**Task to complete:**
Where a line below includes the word "copied", copy that line.

Items from a dataset:
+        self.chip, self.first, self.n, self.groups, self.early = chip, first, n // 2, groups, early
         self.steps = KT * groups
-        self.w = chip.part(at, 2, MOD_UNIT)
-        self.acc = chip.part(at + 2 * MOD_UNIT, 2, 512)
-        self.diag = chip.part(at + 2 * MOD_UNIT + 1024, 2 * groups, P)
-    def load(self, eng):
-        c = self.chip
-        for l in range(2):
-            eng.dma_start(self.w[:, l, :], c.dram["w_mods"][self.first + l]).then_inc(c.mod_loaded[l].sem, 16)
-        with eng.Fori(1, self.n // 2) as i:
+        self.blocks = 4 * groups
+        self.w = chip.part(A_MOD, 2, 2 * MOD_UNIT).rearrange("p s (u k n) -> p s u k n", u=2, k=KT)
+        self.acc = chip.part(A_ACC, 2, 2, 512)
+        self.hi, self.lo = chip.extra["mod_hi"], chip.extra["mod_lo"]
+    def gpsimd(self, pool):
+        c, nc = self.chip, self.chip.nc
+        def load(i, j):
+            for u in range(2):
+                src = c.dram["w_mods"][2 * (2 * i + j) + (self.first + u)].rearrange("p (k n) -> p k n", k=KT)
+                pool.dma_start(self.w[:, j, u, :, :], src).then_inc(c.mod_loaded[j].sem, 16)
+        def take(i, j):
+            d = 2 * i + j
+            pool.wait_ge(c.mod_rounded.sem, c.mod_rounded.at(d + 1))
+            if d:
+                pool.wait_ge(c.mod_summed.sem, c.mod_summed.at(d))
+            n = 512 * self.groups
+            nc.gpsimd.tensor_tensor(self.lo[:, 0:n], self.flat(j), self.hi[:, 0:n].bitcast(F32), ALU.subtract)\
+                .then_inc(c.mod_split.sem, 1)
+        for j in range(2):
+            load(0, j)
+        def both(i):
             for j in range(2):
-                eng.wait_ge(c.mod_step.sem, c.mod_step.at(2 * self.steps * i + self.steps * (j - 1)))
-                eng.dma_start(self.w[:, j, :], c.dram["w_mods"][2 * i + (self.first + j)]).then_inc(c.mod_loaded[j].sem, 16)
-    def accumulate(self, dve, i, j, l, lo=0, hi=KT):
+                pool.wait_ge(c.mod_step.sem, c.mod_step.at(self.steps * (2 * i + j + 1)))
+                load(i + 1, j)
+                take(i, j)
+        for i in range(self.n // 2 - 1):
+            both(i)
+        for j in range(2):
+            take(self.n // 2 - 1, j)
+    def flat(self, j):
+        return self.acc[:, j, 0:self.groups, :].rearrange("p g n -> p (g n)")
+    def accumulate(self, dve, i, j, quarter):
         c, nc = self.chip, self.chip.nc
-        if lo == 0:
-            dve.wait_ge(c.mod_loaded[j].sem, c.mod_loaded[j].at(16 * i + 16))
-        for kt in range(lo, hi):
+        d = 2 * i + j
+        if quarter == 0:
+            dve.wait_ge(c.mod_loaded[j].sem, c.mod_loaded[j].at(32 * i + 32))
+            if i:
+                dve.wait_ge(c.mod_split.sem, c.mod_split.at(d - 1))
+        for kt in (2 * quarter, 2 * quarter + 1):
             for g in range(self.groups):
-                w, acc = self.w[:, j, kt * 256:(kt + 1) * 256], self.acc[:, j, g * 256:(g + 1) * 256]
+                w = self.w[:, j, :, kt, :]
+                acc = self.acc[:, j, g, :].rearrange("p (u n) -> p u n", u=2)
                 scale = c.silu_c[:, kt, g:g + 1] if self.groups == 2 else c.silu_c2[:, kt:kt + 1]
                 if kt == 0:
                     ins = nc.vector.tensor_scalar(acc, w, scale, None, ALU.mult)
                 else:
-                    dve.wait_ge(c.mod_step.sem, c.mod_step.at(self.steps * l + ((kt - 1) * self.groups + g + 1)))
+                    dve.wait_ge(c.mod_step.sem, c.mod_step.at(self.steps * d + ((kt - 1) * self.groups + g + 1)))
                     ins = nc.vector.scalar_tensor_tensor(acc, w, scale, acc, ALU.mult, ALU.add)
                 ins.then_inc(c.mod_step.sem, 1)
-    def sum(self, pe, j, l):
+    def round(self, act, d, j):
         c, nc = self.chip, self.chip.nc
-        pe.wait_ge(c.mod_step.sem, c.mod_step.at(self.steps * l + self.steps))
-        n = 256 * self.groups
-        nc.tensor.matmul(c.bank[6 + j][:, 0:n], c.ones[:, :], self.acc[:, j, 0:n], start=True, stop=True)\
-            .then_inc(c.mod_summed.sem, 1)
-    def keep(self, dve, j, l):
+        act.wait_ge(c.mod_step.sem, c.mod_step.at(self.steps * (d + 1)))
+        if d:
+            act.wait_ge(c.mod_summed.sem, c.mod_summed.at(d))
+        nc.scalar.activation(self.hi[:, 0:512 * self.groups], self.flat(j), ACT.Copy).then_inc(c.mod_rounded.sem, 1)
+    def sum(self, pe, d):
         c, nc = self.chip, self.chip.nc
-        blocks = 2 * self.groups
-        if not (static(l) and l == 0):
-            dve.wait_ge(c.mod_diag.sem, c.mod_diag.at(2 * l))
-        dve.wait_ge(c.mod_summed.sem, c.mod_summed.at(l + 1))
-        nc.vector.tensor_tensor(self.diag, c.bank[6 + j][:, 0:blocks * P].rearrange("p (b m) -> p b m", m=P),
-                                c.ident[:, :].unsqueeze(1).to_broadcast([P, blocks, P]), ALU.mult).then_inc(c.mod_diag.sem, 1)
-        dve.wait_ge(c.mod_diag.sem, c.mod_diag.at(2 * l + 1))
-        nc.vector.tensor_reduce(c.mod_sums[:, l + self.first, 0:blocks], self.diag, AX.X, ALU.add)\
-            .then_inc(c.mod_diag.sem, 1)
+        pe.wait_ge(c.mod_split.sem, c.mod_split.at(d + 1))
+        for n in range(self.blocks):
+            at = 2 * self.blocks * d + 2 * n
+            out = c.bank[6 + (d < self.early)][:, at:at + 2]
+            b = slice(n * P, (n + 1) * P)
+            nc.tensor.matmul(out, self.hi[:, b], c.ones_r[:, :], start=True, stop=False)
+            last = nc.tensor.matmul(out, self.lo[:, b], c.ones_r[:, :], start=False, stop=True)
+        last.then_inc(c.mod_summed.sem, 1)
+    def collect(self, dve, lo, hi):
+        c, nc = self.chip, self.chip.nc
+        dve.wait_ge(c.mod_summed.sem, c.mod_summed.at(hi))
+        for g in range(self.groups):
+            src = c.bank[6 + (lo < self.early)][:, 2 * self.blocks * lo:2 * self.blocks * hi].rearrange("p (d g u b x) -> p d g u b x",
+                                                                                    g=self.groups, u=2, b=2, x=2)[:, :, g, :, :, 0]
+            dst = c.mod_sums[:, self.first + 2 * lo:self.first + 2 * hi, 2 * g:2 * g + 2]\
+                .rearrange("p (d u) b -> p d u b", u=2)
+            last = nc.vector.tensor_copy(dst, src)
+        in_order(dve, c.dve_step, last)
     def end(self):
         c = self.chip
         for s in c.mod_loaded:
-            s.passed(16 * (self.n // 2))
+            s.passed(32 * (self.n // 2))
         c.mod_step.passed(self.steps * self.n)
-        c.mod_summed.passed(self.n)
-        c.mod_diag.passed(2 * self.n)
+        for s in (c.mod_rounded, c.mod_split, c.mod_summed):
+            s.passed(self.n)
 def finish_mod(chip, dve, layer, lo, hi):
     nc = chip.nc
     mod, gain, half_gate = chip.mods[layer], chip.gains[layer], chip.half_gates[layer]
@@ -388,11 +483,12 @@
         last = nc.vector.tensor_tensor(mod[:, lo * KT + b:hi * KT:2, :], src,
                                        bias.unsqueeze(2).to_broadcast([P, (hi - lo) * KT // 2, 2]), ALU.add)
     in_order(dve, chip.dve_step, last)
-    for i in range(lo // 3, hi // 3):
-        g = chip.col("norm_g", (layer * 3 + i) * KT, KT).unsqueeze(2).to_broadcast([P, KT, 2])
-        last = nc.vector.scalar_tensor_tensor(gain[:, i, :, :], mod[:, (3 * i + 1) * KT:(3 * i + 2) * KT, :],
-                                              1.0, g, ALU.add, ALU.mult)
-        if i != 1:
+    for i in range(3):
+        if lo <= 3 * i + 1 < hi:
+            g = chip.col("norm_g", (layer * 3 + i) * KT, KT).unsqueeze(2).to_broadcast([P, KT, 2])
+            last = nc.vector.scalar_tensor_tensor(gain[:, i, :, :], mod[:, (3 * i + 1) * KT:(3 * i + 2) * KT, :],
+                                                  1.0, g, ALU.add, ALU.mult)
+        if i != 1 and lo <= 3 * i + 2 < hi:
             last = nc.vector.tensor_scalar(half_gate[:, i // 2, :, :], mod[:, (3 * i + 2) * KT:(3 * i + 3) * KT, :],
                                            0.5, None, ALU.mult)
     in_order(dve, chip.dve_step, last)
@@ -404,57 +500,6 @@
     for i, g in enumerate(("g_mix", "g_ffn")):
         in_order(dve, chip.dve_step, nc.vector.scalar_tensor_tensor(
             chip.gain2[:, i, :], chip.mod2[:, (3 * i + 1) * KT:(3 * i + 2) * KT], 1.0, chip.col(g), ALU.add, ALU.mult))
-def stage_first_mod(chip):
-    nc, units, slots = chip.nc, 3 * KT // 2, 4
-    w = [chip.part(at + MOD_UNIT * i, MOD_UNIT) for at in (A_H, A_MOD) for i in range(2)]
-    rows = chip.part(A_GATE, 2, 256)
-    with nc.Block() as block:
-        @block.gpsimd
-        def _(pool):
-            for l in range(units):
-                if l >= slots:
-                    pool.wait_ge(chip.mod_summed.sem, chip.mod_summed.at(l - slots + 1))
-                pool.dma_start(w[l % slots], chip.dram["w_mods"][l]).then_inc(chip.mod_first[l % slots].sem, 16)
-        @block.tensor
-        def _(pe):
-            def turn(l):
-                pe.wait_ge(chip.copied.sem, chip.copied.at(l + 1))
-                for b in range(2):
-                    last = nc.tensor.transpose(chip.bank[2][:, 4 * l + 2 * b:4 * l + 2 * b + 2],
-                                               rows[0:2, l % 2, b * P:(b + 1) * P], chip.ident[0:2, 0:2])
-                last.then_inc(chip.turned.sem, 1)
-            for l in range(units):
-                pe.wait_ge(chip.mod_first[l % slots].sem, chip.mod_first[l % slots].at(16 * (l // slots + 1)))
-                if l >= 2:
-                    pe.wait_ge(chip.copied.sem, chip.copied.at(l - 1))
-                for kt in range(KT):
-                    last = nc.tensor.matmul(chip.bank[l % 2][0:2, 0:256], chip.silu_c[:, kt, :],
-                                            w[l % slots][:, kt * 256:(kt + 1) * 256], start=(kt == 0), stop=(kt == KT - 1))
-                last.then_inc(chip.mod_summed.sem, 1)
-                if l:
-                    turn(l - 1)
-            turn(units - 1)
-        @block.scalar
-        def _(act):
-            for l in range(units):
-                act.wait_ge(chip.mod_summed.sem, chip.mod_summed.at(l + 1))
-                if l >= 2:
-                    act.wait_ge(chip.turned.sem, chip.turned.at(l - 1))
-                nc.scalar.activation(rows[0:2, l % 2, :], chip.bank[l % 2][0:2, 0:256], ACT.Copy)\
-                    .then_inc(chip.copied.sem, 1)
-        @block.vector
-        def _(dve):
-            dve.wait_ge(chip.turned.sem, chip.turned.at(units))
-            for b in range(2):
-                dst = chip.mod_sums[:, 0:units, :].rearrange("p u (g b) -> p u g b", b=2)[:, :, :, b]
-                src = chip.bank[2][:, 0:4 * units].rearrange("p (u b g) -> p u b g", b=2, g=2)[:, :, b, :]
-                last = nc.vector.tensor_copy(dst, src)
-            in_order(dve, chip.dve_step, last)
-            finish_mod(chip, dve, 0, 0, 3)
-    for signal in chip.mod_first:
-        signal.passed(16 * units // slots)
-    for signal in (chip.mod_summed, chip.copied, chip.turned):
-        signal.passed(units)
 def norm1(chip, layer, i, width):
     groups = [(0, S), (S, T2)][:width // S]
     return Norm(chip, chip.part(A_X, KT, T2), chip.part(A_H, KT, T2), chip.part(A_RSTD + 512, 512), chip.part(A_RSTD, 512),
* * *
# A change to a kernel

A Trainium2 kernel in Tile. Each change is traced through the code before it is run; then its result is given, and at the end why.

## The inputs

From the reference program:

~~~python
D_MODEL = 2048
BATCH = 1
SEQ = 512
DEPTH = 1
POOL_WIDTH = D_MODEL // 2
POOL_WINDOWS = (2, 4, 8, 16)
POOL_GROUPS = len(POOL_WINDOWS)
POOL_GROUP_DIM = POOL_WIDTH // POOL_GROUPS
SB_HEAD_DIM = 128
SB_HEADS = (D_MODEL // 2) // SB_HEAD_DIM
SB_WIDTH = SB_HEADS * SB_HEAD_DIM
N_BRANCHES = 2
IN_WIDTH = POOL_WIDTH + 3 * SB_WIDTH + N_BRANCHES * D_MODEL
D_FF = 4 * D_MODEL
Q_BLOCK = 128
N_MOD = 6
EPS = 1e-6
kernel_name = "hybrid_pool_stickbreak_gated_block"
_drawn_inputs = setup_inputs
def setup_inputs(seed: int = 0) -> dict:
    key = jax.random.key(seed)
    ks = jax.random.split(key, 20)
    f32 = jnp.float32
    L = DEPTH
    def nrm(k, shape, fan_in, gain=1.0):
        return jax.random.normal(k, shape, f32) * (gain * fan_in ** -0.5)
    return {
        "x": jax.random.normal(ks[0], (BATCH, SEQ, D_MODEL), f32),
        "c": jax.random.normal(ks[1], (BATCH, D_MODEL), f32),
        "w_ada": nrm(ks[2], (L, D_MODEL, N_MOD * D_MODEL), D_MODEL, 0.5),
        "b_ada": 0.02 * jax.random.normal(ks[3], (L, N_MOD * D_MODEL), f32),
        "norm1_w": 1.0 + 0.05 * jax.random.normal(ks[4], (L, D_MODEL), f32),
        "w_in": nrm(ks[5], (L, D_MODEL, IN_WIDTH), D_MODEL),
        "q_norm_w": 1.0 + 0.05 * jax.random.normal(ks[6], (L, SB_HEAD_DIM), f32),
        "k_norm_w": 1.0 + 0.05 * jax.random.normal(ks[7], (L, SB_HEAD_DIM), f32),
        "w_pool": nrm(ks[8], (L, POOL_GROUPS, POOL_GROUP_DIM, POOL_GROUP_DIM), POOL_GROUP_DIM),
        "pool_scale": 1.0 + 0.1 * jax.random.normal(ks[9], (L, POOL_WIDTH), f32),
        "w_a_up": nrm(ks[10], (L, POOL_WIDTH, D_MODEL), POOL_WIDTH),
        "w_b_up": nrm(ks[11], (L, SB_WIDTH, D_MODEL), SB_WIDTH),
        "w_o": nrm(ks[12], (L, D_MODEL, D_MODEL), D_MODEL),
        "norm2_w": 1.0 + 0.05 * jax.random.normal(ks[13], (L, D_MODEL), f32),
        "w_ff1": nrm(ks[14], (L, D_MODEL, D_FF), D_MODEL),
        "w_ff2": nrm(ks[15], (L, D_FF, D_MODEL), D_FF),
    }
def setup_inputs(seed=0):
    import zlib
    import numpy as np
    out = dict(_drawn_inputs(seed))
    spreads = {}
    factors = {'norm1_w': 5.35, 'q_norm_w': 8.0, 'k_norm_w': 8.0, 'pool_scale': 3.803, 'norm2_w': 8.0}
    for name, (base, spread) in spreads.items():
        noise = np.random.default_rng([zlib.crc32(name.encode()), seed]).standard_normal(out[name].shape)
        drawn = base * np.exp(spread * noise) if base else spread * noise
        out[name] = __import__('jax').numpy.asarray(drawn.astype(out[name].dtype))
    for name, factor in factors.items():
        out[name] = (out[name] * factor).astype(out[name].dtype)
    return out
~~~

**Task result:**
-                pe.wait_ge(chip.copied.sem, chip.copied.at(l + 1))
-                    pe.wait_ge(chip.copied.sem, chip.copied.at(l - 1))
-                    .then_inc(chip.copied.sem, 1)
-    for signal in (chip.mod_summed, chip.copied, chip.turned):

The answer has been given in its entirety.